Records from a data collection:
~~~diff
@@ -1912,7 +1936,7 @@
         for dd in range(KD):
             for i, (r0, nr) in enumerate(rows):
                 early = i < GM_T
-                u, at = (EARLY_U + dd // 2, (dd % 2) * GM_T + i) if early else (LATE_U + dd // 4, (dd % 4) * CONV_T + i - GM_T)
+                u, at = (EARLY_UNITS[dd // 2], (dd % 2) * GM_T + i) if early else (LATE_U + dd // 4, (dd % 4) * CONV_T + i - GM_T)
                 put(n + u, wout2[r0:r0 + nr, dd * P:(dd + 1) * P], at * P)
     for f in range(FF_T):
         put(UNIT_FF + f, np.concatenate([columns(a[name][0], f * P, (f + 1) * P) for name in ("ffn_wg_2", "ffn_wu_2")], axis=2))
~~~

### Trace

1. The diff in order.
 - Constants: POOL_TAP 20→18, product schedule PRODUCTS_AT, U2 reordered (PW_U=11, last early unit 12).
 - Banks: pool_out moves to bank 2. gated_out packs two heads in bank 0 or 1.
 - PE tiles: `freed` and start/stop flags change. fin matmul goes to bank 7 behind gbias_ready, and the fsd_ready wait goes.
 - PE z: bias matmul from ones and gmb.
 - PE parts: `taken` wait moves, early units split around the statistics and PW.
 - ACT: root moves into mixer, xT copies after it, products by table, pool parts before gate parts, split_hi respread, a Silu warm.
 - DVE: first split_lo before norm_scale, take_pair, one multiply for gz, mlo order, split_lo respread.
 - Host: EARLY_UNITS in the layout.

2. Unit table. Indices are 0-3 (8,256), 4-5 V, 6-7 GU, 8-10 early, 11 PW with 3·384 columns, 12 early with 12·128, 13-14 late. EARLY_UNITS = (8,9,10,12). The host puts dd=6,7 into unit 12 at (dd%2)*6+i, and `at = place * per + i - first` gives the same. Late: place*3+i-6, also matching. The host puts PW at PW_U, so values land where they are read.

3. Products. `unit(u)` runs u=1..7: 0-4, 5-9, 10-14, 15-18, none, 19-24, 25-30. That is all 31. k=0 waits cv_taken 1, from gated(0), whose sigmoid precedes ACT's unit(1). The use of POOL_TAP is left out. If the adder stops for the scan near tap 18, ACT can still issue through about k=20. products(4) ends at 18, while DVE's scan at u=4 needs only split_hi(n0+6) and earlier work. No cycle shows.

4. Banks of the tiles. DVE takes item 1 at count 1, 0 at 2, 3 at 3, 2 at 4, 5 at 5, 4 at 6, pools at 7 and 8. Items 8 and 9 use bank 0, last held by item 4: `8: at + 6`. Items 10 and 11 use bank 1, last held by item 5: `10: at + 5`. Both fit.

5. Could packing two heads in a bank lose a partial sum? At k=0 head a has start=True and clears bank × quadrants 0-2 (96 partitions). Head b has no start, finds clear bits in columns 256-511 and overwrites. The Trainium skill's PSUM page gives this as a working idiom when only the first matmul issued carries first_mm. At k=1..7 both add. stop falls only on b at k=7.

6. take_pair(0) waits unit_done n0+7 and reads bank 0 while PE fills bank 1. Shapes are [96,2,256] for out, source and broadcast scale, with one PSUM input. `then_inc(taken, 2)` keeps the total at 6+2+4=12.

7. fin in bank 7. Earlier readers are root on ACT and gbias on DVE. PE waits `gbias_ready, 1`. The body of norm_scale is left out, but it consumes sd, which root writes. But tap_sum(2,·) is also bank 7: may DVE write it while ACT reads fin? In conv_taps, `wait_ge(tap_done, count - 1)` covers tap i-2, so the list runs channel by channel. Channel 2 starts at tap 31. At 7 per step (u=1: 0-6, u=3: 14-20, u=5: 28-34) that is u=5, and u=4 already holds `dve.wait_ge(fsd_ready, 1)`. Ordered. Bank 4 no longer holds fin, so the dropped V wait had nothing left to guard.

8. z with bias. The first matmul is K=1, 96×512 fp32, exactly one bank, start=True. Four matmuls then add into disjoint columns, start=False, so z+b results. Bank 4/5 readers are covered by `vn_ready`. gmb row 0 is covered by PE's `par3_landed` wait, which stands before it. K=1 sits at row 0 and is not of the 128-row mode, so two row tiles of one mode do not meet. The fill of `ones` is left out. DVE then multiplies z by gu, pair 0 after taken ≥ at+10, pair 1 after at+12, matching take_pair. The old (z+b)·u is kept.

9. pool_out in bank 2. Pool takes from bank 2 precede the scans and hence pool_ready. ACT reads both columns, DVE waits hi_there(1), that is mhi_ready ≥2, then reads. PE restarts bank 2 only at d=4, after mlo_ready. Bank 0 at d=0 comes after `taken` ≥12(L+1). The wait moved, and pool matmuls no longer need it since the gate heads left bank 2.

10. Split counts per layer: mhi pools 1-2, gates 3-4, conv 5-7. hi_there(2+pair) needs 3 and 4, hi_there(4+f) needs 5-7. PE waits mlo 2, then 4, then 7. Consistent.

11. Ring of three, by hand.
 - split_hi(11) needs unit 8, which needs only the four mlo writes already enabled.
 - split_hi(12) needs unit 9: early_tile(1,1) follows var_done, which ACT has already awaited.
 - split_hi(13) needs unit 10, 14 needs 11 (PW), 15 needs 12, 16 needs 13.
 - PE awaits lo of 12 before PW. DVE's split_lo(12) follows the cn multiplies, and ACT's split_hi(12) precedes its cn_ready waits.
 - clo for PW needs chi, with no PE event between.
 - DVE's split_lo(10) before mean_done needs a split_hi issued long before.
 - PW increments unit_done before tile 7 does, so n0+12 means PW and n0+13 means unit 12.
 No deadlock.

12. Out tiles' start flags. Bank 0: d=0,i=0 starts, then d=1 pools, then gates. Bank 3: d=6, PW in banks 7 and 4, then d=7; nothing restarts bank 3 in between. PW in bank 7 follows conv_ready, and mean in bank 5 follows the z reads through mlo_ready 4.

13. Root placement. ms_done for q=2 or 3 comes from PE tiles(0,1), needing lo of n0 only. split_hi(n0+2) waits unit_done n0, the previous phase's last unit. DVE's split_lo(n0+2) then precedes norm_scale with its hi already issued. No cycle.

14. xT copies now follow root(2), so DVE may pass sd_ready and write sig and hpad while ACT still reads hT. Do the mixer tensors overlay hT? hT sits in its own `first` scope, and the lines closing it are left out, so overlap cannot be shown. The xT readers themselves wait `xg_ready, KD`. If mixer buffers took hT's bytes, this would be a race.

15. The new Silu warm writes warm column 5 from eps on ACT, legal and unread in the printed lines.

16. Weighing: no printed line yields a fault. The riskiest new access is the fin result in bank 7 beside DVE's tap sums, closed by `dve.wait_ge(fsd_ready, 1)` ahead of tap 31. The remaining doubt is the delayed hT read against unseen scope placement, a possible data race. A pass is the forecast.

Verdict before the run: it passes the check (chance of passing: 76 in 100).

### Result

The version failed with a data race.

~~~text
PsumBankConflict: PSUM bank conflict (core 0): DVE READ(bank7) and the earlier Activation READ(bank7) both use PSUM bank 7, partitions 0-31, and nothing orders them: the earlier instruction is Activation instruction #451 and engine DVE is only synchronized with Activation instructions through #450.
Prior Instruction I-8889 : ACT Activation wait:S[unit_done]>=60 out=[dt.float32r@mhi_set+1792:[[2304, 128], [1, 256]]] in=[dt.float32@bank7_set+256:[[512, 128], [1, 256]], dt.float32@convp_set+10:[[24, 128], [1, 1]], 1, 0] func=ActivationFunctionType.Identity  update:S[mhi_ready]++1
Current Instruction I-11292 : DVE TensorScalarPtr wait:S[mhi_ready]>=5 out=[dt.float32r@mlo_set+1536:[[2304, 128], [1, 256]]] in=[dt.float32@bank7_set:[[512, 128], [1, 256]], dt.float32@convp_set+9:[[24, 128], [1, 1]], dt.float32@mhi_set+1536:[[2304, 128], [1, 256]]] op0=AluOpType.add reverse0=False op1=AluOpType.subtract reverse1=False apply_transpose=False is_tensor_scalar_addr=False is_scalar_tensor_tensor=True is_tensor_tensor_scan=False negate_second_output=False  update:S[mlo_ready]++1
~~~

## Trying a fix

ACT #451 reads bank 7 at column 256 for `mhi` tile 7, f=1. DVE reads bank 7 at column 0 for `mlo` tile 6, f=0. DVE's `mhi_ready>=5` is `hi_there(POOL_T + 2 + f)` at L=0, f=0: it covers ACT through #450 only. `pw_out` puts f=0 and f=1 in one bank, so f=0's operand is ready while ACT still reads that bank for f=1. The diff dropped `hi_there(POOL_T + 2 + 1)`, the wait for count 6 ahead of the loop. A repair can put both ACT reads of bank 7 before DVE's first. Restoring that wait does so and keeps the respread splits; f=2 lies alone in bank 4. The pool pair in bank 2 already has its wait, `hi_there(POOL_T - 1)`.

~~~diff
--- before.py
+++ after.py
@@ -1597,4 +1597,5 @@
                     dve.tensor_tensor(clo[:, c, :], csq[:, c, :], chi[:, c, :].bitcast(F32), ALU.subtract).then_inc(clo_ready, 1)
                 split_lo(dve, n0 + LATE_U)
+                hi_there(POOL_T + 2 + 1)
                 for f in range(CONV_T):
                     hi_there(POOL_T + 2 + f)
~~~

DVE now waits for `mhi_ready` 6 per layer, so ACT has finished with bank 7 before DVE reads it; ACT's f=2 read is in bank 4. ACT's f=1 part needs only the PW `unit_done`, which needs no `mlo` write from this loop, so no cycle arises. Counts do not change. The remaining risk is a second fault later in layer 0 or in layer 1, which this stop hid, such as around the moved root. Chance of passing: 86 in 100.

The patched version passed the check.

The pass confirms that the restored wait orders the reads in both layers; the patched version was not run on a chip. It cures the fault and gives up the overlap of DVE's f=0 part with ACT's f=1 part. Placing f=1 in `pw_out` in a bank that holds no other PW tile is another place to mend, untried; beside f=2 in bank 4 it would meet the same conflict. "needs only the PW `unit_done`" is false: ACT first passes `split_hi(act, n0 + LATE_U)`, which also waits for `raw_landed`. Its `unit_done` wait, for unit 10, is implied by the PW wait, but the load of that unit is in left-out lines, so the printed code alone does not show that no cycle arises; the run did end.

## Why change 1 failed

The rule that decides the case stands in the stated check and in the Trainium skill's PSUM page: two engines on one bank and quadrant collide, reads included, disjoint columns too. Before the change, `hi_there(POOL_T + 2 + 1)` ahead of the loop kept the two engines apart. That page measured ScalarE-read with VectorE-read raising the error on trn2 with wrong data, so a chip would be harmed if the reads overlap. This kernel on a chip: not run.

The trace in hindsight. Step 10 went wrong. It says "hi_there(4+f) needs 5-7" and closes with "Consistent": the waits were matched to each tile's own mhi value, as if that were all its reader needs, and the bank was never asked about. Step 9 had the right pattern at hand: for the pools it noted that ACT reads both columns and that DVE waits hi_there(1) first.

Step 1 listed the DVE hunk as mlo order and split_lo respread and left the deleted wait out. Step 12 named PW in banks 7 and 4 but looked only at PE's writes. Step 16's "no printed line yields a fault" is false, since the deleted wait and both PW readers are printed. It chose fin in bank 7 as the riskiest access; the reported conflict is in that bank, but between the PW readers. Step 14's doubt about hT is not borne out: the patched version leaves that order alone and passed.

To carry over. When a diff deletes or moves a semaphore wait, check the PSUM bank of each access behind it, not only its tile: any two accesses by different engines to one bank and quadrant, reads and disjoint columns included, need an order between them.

__WORK TASK__: Each line in the entries above, starting at the line with "16. Weighing: no" and ending at the line with "PsumBankConflict: PSUM bank", is to be printed exactly, and only those lines.

__RESPONSE FOR THIS EXERCISE__:
16. Weighing: no printed line yields a fault. The riskiest new access is the fin result in bank 7 beside DVE's tap sums, closed by `dve.wait_ge(fsd_ready, 1)` ahead of tap 31. The remaining doubt is the delayed hT read against unseen scope placement, a possible data race. A pass is the forecast.

Verdict before the run: it passes the check (chance of passing: 76 in 100).

### Result

The version failed with a data race.

~~~text
PsumBankConflict: PSUM bank conflict (core 0): DVE READ(bank7) and the earlier Activation READ(bank7) both use PSUM bank 7, partitions 0-31, and nothing orders them: the earlier instruction is Activation instruction #451 and engine DVE is only synchronized with Activation instructions through #450.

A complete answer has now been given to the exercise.